◆ PROBLEM DESCRIPTION ◆
In the data that follows, every line containing the word "under" should be returned.

Stored data:
• • • •

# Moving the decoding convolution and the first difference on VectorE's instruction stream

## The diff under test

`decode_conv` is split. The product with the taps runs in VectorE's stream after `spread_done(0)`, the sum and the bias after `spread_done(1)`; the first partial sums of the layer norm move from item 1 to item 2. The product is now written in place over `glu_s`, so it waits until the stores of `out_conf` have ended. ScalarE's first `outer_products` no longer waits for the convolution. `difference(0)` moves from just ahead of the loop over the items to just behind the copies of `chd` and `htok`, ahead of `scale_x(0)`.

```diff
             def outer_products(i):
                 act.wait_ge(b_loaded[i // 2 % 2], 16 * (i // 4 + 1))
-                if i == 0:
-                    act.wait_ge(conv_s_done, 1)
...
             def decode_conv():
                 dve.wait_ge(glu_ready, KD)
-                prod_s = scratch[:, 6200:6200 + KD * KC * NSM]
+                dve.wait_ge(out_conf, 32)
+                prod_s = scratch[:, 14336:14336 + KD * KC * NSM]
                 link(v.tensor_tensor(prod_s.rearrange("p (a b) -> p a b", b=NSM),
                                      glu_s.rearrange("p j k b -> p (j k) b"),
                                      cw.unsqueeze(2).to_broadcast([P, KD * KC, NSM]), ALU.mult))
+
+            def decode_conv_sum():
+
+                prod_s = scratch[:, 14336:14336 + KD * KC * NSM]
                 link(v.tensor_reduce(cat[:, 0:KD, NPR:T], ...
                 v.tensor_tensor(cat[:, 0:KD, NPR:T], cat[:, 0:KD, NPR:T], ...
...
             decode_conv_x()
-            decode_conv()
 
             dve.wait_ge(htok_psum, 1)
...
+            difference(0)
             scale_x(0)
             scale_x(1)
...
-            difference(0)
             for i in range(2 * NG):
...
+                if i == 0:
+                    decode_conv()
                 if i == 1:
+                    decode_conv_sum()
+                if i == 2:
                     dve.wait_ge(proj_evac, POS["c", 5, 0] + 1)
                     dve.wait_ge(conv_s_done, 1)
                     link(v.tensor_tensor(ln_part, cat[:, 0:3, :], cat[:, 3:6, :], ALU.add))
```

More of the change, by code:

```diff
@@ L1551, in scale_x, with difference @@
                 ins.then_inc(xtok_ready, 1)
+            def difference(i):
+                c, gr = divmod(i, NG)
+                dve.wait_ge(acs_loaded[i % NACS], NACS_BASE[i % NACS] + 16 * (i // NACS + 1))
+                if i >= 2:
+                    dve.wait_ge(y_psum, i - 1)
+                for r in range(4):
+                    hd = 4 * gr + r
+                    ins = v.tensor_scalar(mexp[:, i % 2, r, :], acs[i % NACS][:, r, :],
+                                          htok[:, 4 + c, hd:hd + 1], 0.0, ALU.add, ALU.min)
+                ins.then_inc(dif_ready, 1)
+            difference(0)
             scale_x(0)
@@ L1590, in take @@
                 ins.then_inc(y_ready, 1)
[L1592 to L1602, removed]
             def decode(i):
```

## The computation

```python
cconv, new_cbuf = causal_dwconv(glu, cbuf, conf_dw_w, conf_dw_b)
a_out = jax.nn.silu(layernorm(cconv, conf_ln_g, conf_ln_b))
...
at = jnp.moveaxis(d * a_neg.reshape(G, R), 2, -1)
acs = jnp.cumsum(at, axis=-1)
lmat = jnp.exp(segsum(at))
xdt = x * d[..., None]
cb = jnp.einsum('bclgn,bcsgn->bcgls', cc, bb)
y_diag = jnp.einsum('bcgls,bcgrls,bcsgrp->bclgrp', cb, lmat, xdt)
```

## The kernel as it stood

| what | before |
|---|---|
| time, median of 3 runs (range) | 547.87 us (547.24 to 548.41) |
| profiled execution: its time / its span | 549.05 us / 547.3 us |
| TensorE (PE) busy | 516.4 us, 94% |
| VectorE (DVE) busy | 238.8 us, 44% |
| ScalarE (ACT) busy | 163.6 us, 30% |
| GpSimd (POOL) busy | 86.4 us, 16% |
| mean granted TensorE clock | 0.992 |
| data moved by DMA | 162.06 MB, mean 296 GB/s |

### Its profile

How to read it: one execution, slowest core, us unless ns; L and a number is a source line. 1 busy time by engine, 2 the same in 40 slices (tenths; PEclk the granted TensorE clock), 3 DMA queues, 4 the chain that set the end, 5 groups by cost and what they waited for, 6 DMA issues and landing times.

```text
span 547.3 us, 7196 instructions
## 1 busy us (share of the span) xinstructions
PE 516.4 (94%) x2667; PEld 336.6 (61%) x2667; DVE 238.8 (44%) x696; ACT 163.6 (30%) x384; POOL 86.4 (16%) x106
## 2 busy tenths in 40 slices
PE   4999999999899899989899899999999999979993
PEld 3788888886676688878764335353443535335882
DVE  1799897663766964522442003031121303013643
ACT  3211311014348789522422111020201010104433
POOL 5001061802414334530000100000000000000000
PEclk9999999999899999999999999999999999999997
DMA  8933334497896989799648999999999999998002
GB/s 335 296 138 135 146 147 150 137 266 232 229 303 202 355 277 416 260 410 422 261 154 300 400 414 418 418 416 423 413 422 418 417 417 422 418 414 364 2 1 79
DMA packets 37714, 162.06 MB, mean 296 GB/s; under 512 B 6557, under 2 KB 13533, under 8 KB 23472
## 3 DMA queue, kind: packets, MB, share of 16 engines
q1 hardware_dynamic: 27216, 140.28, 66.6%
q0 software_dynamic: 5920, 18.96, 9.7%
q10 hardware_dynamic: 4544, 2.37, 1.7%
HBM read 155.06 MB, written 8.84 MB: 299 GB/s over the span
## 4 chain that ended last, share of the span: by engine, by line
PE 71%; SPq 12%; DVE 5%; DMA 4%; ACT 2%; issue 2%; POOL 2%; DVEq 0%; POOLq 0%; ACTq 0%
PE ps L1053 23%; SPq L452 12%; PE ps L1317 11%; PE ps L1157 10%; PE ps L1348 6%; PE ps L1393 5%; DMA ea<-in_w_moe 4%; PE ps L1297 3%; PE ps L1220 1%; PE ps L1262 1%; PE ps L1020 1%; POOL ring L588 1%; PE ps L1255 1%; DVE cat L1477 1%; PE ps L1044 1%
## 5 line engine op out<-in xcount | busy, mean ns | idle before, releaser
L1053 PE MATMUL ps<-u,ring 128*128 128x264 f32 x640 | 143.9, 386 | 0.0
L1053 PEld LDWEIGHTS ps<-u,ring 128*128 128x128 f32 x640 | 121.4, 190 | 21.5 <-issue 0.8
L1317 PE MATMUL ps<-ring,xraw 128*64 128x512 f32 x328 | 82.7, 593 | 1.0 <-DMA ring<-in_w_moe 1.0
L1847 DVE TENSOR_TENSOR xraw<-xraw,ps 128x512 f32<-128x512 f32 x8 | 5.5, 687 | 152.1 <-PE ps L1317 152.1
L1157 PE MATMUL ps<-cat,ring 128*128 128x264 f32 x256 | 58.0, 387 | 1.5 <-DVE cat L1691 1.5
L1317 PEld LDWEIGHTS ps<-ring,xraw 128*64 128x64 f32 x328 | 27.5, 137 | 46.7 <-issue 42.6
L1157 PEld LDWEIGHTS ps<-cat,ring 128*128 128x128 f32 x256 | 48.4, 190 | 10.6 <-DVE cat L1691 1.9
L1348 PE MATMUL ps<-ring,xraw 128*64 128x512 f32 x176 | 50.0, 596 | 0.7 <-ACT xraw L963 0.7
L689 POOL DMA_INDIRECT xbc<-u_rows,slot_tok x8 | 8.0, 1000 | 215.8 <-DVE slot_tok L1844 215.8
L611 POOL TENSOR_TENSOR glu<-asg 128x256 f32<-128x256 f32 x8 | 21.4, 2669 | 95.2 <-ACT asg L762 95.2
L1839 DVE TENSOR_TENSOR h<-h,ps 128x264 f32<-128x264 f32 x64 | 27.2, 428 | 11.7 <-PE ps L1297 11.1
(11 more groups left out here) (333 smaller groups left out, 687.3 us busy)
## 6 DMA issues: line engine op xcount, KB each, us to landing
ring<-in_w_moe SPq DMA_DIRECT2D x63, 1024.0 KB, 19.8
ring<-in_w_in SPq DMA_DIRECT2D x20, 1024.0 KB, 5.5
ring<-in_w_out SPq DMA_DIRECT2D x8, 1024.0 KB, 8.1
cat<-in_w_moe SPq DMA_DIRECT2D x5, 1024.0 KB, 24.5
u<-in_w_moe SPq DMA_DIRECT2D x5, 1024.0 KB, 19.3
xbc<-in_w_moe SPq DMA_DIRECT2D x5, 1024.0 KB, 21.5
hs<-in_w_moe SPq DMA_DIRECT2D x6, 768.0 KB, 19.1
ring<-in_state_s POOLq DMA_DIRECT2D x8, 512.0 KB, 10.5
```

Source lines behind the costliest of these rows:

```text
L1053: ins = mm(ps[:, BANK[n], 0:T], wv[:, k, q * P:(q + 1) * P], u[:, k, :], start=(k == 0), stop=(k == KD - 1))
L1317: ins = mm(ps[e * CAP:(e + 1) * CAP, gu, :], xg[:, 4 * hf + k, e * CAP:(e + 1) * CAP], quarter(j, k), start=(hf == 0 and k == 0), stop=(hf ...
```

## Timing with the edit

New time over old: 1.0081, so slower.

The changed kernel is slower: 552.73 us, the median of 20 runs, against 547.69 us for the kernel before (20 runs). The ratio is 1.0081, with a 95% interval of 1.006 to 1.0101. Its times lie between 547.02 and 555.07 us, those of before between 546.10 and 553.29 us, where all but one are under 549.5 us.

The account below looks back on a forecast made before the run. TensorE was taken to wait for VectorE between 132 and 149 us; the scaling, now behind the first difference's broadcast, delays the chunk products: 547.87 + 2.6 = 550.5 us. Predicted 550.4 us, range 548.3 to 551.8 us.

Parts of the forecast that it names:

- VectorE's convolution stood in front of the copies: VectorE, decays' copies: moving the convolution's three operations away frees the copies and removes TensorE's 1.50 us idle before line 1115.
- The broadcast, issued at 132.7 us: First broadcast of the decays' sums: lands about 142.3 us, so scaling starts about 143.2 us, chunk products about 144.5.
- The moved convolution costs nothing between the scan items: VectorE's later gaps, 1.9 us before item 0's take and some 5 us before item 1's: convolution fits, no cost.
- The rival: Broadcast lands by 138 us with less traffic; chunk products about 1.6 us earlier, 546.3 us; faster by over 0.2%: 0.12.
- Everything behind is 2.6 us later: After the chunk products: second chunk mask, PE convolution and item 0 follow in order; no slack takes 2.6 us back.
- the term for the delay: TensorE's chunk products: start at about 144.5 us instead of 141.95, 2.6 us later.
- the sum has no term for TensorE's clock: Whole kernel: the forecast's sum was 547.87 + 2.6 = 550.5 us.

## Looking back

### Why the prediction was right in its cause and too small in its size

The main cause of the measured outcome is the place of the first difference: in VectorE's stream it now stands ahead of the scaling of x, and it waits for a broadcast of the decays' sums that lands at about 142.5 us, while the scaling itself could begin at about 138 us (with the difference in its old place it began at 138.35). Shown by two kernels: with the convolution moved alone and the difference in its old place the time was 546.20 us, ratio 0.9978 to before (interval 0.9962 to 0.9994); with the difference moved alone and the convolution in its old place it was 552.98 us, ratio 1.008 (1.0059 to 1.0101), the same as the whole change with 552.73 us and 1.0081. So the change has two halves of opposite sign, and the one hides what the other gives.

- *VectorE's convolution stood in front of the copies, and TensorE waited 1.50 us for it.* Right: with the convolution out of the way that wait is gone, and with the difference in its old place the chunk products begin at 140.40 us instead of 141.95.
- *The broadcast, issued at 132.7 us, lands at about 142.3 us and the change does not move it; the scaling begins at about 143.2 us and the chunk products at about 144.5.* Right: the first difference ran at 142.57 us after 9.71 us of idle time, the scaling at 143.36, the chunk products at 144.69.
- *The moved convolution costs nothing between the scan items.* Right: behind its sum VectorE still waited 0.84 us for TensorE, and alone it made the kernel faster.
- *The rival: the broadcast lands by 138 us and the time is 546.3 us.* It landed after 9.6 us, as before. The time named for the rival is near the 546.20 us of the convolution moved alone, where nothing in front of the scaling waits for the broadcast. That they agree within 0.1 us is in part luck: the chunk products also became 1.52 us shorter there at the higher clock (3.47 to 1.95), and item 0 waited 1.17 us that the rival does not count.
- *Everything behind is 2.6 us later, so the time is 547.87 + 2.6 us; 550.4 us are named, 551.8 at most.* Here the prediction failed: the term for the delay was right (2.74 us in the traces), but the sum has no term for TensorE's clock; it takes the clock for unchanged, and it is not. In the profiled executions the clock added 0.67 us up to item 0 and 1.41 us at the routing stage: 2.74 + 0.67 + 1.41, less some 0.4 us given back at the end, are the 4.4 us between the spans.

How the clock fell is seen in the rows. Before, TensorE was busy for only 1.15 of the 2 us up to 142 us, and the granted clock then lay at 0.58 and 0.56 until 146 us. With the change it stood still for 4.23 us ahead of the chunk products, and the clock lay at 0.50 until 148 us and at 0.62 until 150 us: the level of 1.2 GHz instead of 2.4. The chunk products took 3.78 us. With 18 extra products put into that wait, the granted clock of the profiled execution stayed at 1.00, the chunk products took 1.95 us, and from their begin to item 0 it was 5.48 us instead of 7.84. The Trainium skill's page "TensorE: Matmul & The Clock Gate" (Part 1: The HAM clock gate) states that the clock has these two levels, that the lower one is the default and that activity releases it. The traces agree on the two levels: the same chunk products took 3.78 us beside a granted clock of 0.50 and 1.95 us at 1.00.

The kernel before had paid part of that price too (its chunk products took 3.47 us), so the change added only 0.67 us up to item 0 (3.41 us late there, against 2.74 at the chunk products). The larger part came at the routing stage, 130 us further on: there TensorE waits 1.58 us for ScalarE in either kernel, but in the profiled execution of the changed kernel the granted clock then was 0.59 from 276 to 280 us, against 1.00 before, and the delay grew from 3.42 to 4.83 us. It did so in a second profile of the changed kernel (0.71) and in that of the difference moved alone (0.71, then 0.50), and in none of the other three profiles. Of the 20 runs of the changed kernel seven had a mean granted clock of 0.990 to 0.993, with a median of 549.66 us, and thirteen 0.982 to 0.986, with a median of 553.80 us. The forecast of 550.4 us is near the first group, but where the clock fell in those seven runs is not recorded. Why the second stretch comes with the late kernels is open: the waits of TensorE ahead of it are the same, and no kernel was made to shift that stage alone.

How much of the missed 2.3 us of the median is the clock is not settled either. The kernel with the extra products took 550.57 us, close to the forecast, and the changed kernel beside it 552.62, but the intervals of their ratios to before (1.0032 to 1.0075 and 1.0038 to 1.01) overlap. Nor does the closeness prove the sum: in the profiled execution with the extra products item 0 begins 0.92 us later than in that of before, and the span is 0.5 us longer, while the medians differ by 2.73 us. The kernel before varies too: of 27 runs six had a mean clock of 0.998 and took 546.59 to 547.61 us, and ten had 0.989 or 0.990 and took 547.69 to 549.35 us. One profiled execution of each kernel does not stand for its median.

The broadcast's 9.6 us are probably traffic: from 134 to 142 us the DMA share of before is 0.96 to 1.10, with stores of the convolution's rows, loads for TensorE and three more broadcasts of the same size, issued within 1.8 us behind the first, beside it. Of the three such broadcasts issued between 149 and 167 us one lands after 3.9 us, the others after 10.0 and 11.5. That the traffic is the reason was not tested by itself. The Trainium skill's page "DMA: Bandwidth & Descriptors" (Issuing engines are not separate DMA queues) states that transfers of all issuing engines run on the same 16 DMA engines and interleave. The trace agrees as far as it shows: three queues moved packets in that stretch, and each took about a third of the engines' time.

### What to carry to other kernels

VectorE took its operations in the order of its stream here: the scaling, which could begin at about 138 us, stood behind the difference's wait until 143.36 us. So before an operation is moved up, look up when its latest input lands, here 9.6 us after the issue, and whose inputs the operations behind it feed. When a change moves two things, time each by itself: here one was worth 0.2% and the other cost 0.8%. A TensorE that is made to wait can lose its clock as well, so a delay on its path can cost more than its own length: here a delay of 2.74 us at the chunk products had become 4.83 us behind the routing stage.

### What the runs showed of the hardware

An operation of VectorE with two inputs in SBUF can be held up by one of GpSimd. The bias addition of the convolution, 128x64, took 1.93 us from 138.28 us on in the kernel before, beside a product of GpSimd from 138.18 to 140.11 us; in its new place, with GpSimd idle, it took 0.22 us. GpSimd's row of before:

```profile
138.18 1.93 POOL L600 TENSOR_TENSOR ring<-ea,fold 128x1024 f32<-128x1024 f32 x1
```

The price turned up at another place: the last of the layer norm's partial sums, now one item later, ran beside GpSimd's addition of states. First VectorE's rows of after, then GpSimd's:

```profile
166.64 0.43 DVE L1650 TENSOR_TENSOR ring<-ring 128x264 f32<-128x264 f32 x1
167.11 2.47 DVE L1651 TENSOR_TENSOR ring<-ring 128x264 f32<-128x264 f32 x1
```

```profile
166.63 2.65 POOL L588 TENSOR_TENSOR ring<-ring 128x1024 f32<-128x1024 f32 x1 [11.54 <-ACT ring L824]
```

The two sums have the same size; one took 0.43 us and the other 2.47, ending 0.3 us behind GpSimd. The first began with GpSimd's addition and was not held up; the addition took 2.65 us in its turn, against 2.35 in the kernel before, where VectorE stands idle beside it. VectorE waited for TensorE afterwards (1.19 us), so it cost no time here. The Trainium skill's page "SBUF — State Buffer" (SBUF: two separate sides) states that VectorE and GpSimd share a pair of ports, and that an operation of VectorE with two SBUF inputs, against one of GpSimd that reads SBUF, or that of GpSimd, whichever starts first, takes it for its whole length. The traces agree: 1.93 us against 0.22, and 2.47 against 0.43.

• • • •

◆ WRITTEN REPLY ◆
## The diff under test
DMA packets 37714, 162.06 MB, mean 296 GB/s; under 512 B 6557, under 2 KB 13533, under 8 KB 23472
The changed kernel is slower: 552.73 us, the median of 20 runs, against 547.69 us for the kernel before (20 runs). The ratio is 1.0081, with a 95% interval of 1.006 to 1.0101. Its times lie between 547.02 and 555.07 us, those of before between 546.10 and 553.29 us, where all but one are under 549.5 us.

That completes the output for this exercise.